WORK INSTRUCTIONS:
Stop at the line containing "half_x(CX, ctxt_d, 0, i": every line of the listing from the first up to that one must be set down exactly.

+++ RECORDS TO USE

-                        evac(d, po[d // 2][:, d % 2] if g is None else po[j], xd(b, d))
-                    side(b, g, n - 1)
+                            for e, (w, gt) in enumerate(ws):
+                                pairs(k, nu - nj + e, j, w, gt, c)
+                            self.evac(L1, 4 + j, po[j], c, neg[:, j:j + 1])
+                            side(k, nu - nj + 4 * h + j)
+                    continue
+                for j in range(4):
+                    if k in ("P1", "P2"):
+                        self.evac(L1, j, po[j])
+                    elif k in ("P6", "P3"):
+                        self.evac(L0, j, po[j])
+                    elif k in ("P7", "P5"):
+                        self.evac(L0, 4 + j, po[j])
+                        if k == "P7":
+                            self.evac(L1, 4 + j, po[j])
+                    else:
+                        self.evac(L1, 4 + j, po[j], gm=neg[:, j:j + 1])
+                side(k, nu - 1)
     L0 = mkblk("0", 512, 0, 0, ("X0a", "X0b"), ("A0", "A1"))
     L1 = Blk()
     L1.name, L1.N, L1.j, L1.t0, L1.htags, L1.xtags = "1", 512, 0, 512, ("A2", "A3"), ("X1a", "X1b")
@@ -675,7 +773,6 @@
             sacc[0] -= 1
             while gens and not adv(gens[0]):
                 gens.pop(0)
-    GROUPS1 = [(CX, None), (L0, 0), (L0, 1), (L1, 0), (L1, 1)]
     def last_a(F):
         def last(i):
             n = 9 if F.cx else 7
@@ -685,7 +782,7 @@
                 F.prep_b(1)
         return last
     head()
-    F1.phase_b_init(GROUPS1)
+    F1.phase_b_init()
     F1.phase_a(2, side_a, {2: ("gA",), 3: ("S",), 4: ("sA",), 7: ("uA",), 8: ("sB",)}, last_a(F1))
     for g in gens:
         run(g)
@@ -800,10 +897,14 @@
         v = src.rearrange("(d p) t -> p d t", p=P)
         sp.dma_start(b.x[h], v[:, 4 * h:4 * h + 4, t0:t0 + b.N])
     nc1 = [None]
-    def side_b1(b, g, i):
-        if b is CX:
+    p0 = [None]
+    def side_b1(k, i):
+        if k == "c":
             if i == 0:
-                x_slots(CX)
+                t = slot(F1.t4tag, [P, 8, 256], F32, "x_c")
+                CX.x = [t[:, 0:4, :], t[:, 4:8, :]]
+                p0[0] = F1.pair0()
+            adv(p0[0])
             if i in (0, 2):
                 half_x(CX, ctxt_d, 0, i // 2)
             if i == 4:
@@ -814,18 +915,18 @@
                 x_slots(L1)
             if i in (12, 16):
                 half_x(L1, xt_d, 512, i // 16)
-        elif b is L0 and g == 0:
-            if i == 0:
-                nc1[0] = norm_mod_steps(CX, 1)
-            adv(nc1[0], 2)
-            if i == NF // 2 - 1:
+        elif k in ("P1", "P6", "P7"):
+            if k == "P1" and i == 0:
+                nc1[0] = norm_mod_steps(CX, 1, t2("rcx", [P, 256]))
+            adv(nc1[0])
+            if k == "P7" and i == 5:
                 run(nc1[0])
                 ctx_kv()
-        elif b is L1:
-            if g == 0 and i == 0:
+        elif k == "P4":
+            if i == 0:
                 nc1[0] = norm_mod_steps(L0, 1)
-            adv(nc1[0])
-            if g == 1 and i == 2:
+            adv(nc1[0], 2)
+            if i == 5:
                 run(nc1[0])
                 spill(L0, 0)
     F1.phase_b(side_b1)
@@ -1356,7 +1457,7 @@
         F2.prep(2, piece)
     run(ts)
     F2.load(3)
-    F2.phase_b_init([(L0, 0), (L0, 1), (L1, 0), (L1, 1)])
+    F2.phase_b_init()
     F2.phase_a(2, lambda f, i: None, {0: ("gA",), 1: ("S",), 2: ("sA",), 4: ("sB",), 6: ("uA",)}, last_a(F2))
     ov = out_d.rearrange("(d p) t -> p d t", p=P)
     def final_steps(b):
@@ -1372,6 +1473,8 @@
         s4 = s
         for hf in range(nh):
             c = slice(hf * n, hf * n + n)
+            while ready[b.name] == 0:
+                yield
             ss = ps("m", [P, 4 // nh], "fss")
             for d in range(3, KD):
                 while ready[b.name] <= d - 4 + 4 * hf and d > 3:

++++++

ANSWER SPACE:
-                        evac(d, po[d // 2][:, d % 2] if g is None else po[j], xd(b, d))
-                    side(b, g, n - 1)
+                            for e, (w, gt) in enumerate(ws):
+                                pairs(k, nu - nj + e, j, w, gt, c)
+                            self.evac(L1, 4 + j, po[j], c, neg[:, j:j + 1])
+                            side(k, nu - nj + 4 * h + j)
+                    continue
+                for j in range(4):
+                    if k in ("P1", "P2"):
+                        self.evac(L1, j, po[j])
+                    elif k in ("P6", "P3"):
+                        self.evac(L0, j, po[j])
+                    elif k in ("P7", "P5"):
+                        self.evac(L0, 4 + j, po[j])
+                        if k == "P7":
+                            self.evac(L1, 4 + j, po[j])
+                    else:
+                        self.evac(L1, 4 + j, po[j], gm=neg[:, j:j + 1])
+                side(k, nu - 1)
     L0 = mkblk("0", 512, 0, 0, ("X0a", "X0b"), ("A0", "A1"))
     L1 = Blk()
     L1.name, L1.N, L1.j, L1.t0, L1.htags, L1.xtags = "1", 512, 0, 512, ("A2", "A3"), ("X1a", "X1b")
@@ -675,7 +773,6 @@
             sacc[0] -= 1
             while gens and not adv(gens[0]):
                 gens.pop(0)
-    GROUPS1 = [(CX, None), (L0, 0), (L0, 1), (L1, 0), (L1, 1)]
     def last_a(F):
         def last(i):
             n = 9 if F.cx else 7
@@ -685,7 +782,7 @@
                 F.prep_b(1)
         return last
     head()
-    F1.phase_b_init(GROUPS1)
+    F1.phase_b_init()
     F1.phase_a(2, side_a, {2: ("gA",), 3: ("S",), 4: ("sA",), 7: ("uA",), 8: ("sB",)}, last_a(F1))
     for g in gens:
         run(g)
@@ -800,10 +897,14 @@
         v = src.rearrange("(d p) t -> p d t", p=P)
         sp.dma_start(b.x[h], v[:, 4 * h:4 * h + 4, t0:t0 + b.N])
     nc1 = [None]
-    def side_b1(b, g, i):
-        if b is CX:
+    p0 = [None]
+    def side_b1(k, i):
+        if k == "c":
             if i == 0:
-                x_slots(CX)
+                t = slot(F1.t4tag, [P, 8, 256], F32, "x_c")
+                CX.x = [t[:, 0:4, :], t[:, 4:8, :]]
+                p0[0] = F1.pair0()
+            adv(p0[0])
             if i in (0, 2):
                 half_x(CX, ctxt_d, 0, i // 2)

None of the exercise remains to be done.